**Exercise objective:** Go through the data below. Pull out every line that has the word "mult".

**Recorded data:**

- - -

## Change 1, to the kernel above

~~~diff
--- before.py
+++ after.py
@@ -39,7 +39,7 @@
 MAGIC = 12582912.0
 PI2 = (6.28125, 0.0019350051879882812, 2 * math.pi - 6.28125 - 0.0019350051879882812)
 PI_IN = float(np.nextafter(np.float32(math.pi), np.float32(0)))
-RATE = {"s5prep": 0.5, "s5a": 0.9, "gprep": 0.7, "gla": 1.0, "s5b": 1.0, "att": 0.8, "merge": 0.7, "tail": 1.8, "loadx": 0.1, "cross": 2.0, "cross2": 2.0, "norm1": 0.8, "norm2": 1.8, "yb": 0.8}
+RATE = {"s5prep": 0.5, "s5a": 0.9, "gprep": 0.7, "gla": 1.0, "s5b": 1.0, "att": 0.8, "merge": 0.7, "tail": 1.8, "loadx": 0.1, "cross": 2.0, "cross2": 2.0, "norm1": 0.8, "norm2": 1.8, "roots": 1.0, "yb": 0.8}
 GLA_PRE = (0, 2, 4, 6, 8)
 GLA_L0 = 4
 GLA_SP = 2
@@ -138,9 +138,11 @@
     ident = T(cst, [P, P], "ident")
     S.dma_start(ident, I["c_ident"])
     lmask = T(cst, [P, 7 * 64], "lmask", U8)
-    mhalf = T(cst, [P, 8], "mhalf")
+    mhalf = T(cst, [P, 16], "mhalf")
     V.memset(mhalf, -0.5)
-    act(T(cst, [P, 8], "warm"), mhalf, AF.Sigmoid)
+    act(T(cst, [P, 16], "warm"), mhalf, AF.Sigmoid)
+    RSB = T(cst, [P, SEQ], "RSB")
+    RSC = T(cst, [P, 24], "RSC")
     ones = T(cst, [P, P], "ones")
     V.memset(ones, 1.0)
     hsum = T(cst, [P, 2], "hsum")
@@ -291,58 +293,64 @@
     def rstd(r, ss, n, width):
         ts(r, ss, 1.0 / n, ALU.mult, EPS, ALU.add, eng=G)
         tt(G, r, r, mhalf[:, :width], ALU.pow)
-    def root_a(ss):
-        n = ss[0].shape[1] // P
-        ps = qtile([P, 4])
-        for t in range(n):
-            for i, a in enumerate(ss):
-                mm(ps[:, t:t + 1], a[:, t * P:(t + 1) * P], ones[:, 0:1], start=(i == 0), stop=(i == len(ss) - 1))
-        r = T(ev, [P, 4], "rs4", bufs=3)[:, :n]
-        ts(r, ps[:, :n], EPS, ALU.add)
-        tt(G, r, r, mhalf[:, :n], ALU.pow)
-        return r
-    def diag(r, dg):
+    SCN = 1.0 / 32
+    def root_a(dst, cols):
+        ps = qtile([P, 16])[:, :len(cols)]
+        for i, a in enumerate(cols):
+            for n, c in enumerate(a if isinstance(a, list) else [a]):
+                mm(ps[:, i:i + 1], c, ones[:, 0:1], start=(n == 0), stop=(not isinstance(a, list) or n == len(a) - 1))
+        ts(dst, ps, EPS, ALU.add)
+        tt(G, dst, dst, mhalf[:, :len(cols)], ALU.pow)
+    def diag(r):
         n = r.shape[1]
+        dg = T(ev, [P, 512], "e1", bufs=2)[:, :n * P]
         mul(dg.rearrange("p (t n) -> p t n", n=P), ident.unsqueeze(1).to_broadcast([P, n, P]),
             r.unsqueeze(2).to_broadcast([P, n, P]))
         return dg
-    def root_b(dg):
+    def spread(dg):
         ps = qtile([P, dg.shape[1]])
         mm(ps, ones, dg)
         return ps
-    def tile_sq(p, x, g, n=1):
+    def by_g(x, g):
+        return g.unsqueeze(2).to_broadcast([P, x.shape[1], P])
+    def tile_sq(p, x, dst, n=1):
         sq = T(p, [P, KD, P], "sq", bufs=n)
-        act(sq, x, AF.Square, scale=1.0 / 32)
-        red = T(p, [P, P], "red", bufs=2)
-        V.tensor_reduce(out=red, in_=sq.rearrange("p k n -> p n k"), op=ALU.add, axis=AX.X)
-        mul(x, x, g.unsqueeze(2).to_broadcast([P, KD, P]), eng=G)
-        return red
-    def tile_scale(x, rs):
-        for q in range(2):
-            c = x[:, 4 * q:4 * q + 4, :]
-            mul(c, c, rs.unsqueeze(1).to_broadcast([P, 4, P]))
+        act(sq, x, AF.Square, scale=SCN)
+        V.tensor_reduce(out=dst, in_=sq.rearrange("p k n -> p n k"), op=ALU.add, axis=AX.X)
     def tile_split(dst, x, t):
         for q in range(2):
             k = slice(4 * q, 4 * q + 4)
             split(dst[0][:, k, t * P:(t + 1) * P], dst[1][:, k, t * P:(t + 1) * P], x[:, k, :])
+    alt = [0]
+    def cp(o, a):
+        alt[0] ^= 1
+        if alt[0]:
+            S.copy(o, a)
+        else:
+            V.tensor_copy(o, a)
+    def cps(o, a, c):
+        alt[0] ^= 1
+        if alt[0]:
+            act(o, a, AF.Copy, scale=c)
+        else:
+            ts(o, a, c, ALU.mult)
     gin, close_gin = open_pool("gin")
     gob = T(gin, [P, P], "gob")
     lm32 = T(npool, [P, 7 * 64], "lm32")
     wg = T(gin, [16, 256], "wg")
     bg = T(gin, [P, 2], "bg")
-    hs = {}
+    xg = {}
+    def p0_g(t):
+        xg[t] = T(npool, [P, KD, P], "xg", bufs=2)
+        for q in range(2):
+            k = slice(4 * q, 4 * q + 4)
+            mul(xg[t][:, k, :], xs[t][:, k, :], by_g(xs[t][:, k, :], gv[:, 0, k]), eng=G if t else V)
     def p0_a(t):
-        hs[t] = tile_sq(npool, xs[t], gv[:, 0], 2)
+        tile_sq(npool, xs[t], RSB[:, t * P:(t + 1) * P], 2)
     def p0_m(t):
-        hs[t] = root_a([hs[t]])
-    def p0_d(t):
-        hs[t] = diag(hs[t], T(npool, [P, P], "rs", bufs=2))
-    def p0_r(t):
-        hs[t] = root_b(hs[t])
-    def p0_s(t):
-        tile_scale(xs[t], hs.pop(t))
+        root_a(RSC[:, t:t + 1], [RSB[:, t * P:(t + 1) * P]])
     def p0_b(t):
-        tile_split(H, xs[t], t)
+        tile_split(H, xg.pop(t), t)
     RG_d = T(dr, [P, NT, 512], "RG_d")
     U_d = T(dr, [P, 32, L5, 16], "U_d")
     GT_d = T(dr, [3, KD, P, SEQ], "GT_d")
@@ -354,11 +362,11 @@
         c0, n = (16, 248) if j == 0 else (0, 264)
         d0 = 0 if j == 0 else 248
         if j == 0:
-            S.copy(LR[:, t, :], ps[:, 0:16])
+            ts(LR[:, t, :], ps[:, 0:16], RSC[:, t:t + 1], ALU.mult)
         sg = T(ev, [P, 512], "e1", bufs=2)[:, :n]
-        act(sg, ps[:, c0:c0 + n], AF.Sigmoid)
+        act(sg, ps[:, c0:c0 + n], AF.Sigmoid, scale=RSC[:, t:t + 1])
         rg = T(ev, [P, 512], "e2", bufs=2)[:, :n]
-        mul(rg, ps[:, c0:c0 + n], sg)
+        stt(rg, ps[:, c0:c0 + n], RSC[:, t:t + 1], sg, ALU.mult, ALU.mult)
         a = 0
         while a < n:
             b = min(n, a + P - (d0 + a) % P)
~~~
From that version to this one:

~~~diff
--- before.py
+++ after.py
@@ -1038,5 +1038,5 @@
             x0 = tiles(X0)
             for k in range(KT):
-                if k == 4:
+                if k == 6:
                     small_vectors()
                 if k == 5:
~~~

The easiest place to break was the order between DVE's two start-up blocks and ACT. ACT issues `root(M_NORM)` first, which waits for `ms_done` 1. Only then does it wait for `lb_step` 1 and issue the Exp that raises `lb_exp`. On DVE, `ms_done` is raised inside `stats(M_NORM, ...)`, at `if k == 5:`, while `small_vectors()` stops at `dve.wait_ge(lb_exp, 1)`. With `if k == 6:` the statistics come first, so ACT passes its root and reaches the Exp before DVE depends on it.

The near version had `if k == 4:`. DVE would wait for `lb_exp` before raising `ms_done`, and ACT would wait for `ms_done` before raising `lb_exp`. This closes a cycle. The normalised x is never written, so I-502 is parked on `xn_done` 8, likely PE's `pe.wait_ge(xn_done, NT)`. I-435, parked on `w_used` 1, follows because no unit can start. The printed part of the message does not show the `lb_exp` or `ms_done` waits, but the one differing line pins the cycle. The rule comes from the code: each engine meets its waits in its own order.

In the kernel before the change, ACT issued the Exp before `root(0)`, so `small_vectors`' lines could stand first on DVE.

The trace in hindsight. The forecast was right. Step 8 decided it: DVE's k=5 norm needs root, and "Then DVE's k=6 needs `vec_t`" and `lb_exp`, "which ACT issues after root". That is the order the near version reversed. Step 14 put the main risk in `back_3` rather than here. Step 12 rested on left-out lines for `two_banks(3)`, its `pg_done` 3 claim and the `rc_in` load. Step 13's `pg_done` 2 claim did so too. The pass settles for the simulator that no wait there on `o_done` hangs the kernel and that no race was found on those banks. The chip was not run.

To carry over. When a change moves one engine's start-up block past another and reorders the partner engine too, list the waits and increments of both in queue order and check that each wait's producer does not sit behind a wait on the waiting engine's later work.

- - -

**Expected answer:**
         ts(r, ss, 1.0 / n, ALU.mult, EPS, ALU.add, eng=G)
+            ts(o, a, c, ALU.mult)
+            ts(LR[:, t, :], ps[:, 0:16], RSC[:, t:t + 1], ALU.mult)
+        stt(rg, ps[:, c0:c0 + n], RSC[:, t:t + 1], sg, ALU.mult, ALU.mult)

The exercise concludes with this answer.